*HOW TO COMPLETE THIS TASK*
Gather, from the data below, each line in which the word "made" occurs.

*ENTRIES PROVIDED*

■ ■ ■ ■

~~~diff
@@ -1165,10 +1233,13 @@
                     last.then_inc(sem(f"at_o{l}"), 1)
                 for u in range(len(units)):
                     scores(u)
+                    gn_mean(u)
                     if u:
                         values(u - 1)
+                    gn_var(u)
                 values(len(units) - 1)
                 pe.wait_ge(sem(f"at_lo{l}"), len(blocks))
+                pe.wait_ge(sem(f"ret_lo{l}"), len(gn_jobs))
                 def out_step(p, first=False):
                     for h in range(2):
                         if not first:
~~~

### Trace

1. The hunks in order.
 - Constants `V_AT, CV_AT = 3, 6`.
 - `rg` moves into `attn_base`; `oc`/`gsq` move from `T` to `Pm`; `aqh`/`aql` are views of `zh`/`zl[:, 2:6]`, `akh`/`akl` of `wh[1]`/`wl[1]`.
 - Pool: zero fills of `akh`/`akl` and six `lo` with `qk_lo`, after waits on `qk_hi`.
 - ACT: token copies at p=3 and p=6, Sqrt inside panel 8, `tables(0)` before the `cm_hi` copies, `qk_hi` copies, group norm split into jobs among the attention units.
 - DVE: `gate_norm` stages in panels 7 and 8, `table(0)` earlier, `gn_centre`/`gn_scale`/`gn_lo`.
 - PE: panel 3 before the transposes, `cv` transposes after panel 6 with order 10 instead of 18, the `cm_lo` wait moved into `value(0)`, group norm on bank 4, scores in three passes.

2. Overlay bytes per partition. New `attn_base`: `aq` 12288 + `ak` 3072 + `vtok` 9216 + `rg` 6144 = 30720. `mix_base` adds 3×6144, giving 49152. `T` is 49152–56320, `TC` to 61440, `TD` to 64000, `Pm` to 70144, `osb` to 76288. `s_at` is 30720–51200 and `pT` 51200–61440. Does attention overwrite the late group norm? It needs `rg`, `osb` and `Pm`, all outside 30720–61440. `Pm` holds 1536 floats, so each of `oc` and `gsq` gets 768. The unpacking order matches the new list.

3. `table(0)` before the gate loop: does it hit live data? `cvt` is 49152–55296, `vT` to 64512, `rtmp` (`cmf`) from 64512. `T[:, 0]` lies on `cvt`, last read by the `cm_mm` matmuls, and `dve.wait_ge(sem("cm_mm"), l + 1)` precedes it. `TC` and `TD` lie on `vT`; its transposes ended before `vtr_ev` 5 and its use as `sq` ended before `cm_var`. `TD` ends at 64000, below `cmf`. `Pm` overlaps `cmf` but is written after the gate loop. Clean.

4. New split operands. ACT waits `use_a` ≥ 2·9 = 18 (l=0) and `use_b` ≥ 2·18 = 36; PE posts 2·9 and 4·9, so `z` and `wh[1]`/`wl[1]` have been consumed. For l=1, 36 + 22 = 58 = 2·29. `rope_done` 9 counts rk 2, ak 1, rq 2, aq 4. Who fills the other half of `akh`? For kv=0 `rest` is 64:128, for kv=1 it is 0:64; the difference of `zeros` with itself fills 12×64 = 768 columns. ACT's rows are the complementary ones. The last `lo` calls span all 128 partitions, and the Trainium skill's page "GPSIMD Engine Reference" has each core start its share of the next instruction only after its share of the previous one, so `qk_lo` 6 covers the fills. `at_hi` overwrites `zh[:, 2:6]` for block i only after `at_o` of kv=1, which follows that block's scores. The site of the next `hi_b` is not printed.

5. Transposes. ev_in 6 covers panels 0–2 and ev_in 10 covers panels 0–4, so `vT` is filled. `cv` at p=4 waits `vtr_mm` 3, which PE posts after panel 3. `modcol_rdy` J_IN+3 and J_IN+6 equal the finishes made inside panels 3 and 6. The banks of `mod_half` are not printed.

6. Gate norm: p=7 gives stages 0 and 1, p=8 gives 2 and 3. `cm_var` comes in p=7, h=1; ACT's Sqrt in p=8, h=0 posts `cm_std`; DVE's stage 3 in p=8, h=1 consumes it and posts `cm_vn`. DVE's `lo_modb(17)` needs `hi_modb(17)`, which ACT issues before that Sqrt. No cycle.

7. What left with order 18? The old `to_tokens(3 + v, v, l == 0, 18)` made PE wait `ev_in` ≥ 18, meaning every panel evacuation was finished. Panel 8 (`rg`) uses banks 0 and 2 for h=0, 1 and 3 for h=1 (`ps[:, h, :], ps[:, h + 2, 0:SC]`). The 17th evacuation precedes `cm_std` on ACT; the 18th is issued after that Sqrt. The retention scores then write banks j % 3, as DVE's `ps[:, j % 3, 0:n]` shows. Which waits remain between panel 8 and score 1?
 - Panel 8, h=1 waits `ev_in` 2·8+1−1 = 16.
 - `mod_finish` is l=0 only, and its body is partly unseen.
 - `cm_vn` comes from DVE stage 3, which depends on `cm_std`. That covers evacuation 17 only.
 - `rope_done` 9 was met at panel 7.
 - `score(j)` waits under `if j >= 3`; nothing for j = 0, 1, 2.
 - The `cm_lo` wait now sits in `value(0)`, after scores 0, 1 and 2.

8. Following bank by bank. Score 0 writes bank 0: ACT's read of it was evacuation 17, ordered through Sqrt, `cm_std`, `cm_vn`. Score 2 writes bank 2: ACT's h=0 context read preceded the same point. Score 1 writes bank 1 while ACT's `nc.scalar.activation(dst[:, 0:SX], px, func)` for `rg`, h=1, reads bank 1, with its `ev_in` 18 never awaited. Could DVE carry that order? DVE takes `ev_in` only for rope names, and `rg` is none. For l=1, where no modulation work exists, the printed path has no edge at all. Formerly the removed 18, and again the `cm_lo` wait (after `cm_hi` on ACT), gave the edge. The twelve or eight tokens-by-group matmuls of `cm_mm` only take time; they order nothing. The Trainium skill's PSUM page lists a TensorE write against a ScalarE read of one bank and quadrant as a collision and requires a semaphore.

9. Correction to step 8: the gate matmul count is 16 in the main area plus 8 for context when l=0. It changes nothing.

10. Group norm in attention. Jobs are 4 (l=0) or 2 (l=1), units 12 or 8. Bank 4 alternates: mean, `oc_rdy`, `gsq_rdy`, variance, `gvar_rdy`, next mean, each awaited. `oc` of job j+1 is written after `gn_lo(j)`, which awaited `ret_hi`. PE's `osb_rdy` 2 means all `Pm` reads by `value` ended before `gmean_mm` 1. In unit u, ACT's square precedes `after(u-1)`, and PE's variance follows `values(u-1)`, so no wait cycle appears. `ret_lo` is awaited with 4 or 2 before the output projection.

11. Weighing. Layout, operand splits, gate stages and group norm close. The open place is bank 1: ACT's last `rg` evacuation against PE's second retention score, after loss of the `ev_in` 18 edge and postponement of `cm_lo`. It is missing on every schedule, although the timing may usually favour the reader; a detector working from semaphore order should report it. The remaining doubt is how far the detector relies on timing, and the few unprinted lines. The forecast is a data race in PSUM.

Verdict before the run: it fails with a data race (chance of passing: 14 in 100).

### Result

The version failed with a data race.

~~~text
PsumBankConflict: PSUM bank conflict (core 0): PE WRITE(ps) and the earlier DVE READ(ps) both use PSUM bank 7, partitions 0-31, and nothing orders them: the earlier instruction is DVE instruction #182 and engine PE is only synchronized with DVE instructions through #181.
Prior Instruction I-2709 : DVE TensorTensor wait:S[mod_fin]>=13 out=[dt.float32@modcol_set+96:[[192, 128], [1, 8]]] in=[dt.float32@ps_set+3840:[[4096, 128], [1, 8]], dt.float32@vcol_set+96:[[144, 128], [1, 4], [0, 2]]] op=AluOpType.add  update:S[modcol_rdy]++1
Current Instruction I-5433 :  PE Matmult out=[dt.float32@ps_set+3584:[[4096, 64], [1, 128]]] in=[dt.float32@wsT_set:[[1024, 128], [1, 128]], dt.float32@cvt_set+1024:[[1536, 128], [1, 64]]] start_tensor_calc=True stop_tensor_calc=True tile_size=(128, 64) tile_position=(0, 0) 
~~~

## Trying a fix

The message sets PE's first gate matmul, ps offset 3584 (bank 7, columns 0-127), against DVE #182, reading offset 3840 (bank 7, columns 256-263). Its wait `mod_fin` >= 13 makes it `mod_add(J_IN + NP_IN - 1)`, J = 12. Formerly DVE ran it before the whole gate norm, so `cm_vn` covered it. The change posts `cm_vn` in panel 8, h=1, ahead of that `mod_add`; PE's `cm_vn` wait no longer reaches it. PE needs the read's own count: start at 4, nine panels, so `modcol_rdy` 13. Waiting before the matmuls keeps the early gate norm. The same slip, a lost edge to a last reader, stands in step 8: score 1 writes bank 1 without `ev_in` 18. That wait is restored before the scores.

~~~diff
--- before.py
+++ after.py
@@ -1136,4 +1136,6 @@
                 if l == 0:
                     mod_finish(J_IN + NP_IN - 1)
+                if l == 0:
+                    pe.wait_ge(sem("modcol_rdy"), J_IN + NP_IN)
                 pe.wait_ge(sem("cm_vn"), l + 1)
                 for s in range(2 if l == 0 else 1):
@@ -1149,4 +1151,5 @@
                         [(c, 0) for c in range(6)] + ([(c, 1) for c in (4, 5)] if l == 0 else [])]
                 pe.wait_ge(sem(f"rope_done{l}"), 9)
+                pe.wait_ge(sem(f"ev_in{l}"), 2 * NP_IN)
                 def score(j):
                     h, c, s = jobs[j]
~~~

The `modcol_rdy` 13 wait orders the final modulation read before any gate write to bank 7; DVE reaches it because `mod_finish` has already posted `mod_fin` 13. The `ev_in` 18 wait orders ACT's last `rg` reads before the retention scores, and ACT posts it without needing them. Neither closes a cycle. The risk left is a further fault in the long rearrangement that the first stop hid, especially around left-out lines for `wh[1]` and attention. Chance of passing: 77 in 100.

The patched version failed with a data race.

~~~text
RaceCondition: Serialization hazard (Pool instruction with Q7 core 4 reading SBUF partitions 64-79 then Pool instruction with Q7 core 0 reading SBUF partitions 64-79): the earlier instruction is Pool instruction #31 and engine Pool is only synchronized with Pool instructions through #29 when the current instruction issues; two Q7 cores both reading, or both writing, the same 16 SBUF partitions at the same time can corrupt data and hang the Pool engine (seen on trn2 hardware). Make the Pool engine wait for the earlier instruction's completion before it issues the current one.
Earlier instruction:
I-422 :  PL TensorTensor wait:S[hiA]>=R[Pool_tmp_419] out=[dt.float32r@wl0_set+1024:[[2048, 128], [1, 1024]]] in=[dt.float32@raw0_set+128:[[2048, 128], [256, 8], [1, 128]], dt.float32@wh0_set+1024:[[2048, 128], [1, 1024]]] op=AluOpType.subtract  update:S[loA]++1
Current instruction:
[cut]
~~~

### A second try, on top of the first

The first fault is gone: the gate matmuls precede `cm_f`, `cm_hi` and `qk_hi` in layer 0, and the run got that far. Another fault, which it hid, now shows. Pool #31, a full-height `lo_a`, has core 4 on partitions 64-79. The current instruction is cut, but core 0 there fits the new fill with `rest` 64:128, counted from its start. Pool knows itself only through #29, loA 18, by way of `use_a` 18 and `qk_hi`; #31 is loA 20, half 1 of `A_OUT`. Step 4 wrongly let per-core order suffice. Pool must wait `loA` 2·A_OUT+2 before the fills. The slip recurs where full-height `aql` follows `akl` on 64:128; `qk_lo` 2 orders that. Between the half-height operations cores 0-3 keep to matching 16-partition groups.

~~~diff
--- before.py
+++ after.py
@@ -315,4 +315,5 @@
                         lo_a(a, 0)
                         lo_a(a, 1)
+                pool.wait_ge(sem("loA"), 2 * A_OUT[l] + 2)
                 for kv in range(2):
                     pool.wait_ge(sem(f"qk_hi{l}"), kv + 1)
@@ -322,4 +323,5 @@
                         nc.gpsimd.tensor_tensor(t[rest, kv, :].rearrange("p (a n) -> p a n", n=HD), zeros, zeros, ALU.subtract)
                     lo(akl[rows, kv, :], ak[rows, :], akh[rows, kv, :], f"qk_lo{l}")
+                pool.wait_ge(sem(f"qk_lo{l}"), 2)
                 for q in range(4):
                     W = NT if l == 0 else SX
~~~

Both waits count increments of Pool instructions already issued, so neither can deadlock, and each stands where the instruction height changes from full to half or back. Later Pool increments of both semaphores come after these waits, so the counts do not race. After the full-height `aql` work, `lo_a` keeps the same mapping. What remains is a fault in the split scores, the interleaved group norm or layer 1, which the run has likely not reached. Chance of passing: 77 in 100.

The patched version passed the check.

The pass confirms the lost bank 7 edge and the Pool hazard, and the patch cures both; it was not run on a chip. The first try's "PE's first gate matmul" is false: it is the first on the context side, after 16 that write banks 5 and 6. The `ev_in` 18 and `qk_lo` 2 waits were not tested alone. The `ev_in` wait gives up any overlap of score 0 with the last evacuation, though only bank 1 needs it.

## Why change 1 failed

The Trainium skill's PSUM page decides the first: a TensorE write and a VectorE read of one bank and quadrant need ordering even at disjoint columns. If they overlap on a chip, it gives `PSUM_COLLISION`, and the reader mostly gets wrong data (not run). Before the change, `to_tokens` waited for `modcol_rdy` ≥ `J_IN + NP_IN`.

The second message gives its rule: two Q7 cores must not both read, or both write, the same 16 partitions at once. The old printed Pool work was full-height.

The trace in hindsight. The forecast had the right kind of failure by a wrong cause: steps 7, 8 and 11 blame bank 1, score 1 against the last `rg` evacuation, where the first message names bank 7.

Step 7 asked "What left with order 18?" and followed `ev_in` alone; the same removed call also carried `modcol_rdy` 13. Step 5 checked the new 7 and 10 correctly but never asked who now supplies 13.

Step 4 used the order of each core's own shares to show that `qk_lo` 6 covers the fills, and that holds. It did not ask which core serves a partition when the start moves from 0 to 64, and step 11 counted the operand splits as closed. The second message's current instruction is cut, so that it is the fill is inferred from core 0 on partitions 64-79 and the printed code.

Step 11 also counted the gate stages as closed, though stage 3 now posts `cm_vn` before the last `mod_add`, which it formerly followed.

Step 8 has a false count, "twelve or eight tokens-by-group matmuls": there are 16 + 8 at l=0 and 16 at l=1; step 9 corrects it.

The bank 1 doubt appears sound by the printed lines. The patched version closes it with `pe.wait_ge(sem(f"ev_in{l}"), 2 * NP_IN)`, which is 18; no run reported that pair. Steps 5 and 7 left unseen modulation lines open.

■ ■ ■ ■

*WRITTEN SOLUTION*
5. Transposes. ev_in 6 covers panels 0–2 and ev_in 10 covers panels 0–4, so `vT` is filled. `cv` at p=4 waits `vtr_mm` 3, which PE posts after panel 3. `modcol_rdy` J_IN+3 and J_IN+6 equal the finishes made inside panels 3 and 6. The banks of `mod_half` are not printed.
7. What left with order 18? The old `to_tokens(3 + v, v, l == 0, 18)` made PE wait `ev_in` ≥ 18, meaning every panel evacuation was finished. Panel 8 (`rg`) uses banks 0 and 2 for h=0, 1 and 3 for h=1 (`ps[:, h, :], ps[:, h + 2, 0:SC]`). The 17th evacuation precedes `cm_std` on ACT; the 18th is issued after that Sqrt. The retention scores then write banks j % 3, as DVE's `ps[:, j % 3, 0:n]` shows. Which waits remain between panel 8 and score 1?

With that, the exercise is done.